- [MATERIAL PROVIDED]
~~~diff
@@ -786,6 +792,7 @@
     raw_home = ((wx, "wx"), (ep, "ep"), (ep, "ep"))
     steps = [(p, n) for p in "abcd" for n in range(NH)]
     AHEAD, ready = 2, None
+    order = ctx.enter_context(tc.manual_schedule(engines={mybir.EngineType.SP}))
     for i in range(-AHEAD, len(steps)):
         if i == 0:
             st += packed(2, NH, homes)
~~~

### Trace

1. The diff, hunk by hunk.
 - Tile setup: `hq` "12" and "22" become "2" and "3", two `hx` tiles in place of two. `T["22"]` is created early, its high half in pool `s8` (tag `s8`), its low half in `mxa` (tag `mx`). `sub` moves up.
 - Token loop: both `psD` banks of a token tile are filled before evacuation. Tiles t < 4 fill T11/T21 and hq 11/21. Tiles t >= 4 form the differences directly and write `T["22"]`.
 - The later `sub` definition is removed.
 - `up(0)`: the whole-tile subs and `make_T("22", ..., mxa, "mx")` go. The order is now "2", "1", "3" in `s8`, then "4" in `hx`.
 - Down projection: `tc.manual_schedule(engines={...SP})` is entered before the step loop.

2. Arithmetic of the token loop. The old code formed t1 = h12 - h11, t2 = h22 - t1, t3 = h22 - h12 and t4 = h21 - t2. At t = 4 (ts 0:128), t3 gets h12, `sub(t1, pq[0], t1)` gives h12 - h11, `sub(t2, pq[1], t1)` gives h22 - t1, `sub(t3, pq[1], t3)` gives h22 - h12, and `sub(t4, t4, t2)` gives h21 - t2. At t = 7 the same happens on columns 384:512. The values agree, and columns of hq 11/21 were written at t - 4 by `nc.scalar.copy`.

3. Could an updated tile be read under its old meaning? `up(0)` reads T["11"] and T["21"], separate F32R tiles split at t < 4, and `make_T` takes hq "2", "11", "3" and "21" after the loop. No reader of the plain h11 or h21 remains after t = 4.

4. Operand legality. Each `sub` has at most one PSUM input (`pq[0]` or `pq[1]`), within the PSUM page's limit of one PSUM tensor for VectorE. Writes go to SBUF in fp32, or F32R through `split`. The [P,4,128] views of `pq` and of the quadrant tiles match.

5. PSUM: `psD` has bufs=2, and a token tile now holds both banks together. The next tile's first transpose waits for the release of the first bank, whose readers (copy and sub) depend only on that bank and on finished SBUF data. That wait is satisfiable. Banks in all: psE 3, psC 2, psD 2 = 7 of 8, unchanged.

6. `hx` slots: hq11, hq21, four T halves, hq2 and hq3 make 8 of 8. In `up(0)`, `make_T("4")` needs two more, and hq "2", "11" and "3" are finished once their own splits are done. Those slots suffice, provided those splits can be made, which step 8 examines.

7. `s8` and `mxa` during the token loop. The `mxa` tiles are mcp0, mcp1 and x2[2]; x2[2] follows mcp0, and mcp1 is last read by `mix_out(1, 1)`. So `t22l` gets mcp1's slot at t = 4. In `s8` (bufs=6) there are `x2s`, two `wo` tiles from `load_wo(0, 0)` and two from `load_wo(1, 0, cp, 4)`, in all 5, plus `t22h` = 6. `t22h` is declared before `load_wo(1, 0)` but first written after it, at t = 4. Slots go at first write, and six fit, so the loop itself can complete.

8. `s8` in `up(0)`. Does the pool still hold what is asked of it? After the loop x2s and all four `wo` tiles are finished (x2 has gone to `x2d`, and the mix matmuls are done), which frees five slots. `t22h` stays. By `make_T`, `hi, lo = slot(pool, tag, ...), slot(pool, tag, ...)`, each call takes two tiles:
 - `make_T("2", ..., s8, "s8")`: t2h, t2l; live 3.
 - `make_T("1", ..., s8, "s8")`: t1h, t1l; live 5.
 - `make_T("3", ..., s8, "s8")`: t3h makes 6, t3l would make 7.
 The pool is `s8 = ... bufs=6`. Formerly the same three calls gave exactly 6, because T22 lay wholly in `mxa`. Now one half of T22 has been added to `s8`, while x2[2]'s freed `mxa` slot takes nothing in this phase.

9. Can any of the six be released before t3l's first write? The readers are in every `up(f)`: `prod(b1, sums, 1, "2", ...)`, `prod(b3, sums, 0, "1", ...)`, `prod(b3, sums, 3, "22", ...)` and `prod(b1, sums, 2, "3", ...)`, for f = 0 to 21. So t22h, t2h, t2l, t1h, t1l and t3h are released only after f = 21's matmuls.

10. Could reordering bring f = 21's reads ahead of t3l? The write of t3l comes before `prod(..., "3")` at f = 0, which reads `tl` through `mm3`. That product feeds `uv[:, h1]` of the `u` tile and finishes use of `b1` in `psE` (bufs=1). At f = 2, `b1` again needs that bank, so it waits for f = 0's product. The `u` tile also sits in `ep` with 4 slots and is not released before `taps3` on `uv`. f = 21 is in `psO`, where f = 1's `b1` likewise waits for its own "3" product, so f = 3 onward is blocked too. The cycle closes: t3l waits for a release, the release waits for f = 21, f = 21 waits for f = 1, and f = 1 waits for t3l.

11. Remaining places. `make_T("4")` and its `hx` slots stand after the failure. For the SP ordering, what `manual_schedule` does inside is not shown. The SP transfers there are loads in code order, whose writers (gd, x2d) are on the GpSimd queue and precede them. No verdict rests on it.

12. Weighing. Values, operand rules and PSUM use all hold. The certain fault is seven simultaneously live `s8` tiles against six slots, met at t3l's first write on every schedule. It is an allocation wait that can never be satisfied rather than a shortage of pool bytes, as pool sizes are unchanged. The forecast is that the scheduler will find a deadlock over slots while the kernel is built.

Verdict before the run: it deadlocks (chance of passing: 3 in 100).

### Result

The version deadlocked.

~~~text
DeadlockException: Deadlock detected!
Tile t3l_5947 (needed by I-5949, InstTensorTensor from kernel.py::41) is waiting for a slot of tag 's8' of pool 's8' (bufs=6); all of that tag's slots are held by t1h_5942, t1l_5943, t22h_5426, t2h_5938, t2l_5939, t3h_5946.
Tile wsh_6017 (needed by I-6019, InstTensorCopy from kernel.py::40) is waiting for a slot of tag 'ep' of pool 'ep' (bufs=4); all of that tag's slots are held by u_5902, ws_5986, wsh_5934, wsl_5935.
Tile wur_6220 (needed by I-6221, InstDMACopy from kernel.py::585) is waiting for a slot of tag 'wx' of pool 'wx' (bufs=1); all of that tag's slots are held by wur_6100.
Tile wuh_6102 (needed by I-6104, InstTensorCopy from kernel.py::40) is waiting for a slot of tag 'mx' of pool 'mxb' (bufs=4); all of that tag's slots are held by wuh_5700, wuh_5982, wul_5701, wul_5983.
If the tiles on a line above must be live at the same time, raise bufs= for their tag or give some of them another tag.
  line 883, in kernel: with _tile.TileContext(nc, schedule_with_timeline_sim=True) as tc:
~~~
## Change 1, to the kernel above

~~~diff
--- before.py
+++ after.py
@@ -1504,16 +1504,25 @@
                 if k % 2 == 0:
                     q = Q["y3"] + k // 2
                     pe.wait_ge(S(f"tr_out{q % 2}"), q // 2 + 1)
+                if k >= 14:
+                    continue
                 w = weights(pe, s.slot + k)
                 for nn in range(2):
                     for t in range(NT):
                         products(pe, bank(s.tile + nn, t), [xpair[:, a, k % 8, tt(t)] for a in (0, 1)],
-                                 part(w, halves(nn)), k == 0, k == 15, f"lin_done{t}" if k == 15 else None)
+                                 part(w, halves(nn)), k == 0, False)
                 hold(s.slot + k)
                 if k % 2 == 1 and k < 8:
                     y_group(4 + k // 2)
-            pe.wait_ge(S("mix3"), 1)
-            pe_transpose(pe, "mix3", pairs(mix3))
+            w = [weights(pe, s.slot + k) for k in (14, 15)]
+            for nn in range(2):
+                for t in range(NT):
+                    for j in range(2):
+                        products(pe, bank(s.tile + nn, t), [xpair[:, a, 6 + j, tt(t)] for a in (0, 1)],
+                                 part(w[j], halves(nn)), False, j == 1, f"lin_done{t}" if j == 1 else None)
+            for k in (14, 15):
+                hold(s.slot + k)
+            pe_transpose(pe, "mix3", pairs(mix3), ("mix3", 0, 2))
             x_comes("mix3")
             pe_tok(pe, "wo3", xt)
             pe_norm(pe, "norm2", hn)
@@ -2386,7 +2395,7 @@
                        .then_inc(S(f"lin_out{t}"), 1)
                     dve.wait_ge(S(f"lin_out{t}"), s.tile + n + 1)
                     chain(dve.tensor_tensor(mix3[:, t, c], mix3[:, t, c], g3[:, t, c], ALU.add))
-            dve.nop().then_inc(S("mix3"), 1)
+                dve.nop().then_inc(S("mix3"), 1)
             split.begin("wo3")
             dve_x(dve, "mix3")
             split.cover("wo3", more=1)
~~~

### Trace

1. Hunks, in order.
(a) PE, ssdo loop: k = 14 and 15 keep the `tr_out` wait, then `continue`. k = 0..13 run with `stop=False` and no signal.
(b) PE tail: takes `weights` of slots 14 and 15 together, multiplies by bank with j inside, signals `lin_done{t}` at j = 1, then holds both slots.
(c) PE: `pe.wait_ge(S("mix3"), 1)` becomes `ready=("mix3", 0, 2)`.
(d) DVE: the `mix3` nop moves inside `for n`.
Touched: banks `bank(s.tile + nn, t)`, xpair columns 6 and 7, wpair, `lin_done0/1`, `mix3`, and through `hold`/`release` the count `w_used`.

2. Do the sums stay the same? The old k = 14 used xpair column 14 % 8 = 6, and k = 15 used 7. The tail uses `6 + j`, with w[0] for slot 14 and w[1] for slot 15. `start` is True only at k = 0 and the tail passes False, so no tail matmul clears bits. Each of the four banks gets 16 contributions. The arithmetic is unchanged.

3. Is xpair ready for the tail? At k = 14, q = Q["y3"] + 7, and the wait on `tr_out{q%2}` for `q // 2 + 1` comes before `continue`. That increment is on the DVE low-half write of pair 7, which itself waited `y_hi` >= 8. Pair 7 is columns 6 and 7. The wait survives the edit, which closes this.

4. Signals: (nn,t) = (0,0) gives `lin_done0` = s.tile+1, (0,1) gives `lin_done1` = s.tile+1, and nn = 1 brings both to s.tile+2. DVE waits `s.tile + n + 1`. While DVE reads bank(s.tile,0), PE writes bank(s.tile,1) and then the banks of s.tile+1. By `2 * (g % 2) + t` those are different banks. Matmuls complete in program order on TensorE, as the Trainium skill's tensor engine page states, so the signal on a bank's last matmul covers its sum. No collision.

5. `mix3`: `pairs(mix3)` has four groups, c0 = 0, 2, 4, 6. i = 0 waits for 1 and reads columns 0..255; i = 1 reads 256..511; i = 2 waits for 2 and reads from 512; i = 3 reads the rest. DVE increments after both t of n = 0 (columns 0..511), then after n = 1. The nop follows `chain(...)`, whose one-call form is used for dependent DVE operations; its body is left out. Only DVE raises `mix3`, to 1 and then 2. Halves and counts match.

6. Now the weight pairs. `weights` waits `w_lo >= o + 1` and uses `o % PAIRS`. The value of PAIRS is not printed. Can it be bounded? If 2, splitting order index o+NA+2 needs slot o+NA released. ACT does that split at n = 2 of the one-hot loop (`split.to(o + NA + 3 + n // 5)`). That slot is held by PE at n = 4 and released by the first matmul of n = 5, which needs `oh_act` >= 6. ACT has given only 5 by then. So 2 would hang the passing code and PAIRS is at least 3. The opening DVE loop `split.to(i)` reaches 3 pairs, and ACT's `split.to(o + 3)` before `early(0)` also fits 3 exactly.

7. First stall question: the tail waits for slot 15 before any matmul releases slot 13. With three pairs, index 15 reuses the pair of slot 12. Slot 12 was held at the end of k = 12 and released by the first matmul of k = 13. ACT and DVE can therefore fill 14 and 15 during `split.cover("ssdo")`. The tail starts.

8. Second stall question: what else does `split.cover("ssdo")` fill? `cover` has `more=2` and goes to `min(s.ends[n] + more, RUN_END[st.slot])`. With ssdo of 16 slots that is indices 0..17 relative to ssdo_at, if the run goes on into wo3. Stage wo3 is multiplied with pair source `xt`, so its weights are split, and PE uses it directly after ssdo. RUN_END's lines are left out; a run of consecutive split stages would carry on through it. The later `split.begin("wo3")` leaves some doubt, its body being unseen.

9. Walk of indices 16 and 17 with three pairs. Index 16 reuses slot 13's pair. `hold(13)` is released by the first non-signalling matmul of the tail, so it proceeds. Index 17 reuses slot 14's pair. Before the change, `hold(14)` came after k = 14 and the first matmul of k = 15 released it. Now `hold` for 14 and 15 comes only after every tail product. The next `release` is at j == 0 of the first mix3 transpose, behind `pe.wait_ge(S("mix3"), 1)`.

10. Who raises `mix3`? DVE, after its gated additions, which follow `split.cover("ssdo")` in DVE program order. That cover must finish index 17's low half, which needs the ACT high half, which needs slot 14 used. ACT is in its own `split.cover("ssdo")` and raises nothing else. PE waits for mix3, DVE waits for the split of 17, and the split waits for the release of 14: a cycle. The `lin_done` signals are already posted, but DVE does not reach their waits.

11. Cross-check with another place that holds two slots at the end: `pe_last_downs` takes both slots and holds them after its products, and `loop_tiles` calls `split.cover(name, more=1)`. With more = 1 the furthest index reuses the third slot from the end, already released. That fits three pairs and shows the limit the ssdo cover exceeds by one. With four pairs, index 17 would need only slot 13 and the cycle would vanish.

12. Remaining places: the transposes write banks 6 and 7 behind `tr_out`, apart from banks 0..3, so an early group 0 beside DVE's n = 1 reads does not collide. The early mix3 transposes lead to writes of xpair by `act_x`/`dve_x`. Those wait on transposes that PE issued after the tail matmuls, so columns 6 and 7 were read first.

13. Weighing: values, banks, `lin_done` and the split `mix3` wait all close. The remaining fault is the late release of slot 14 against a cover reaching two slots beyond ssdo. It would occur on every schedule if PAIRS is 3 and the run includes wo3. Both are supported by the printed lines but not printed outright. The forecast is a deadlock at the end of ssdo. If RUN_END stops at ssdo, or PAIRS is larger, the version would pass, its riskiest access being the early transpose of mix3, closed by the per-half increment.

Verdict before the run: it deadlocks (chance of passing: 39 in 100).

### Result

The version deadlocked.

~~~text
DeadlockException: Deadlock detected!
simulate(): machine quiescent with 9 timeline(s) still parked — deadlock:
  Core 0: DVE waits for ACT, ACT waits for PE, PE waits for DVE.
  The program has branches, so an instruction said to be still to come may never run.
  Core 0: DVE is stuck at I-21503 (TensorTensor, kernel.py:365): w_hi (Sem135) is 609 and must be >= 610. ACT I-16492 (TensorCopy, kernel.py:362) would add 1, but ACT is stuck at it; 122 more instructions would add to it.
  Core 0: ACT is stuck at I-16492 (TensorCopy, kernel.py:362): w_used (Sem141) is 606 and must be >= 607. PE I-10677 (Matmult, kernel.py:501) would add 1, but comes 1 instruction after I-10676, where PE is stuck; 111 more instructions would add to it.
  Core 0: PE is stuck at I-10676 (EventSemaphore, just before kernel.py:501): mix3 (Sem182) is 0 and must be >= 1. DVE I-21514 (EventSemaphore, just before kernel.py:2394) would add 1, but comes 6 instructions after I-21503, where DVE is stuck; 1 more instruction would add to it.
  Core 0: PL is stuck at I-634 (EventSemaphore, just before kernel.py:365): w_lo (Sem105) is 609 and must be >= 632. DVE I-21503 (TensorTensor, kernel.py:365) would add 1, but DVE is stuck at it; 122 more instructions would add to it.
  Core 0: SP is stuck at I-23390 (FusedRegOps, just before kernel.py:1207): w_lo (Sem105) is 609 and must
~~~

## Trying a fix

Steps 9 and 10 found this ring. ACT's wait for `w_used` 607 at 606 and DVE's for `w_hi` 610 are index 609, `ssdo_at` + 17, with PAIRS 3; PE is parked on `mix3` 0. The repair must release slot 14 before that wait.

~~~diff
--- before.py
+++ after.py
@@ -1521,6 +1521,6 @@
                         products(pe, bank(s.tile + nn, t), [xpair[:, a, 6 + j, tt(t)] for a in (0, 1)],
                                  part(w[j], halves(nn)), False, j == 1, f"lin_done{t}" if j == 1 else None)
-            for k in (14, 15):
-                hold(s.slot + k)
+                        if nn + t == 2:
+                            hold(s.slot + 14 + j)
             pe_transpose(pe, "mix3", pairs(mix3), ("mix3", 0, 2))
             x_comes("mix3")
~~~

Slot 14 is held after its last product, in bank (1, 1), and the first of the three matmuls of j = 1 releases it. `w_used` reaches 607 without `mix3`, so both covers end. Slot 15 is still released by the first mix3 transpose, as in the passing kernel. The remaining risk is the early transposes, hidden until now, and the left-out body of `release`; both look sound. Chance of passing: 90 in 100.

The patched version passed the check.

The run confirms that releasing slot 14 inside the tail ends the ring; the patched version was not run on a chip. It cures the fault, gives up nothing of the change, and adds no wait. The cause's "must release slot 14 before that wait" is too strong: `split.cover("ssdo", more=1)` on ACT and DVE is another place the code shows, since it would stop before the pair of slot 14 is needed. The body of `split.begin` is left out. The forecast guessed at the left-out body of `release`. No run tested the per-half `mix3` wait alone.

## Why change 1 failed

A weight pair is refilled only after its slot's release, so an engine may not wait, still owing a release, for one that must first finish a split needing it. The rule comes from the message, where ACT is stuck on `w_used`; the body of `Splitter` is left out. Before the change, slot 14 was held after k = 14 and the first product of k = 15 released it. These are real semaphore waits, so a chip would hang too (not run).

- [REQUIRED WORK] Give the number of lines in the records above that contain the word "InstTensorCopy", and nothing more.

- [EXERCISE RESULT] 2